(Stored records)

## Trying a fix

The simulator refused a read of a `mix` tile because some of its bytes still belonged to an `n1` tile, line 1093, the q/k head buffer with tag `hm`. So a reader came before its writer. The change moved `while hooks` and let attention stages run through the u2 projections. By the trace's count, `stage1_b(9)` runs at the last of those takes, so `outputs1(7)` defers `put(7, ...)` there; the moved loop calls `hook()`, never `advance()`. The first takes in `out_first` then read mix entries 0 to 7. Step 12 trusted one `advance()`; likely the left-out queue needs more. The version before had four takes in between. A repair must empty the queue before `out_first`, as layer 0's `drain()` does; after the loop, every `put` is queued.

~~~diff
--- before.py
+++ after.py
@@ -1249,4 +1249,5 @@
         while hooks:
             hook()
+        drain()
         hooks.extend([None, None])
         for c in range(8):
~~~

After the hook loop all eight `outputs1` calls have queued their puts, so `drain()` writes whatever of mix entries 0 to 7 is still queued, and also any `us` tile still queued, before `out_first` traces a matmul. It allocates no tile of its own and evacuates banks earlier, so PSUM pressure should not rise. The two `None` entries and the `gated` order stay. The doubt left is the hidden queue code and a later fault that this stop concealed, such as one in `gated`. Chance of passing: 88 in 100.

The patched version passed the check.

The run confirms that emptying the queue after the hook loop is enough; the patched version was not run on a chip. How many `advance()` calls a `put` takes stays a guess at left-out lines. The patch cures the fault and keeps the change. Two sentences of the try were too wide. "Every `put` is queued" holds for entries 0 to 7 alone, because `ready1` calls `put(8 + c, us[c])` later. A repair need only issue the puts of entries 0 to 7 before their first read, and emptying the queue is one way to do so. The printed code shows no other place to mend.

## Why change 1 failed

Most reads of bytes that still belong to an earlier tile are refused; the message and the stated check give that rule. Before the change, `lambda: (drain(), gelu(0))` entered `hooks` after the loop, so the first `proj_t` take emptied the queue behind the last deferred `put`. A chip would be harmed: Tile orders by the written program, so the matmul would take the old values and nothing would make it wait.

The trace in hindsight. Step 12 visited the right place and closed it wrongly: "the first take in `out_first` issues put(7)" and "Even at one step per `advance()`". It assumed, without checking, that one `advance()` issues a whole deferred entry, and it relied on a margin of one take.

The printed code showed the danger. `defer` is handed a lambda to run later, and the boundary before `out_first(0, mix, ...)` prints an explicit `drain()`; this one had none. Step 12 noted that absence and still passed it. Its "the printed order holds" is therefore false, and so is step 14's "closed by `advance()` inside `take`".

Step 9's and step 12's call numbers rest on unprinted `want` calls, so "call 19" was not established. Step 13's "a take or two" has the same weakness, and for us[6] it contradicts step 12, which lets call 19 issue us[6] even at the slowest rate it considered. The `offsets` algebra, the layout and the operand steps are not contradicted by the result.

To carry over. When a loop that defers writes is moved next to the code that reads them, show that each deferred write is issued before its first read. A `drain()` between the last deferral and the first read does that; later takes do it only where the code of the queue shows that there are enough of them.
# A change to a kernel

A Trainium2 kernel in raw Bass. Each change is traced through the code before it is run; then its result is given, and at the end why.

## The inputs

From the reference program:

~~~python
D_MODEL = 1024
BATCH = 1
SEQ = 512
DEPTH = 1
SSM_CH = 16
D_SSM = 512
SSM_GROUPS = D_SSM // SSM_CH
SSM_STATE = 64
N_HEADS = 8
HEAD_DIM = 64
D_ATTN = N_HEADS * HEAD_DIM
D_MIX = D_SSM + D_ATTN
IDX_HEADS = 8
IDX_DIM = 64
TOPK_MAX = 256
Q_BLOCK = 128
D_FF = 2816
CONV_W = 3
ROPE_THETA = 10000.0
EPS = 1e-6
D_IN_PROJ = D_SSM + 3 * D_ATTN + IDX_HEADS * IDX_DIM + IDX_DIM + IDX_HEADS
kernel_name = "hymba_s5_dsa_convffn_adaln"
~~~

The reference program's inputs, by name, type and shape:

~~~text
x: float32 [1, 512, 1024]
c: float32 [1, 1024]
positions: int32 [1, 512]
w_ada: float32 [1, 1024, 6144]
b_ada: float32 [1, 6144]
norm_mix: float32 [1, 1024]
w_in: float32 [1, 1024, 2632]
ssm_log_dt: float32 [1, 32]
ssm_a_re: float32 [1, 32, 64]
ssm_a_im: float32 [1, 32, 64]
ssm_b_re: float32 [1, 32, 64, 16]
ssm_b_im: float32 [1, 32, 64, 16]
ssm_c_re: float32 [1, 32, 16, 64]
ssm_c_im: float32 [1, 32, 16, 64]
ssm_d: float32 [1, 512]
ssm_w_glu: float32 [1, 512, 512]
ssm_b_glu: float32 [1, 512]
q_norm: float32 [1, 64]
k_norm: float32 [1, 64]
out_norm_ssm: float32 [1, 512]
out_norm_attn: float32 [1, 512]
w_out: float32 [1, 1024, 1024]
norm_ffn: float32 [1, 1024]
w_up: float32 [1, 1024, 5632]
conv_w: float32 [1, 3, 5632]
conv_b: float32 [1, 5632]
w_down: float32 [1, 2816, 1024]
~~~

--- WORK INSTRUCTION ---
For the string "inputs", work out how many lines of the entries contain it and reply with that number alone.

--- RESULT OF THIS TASK ---
2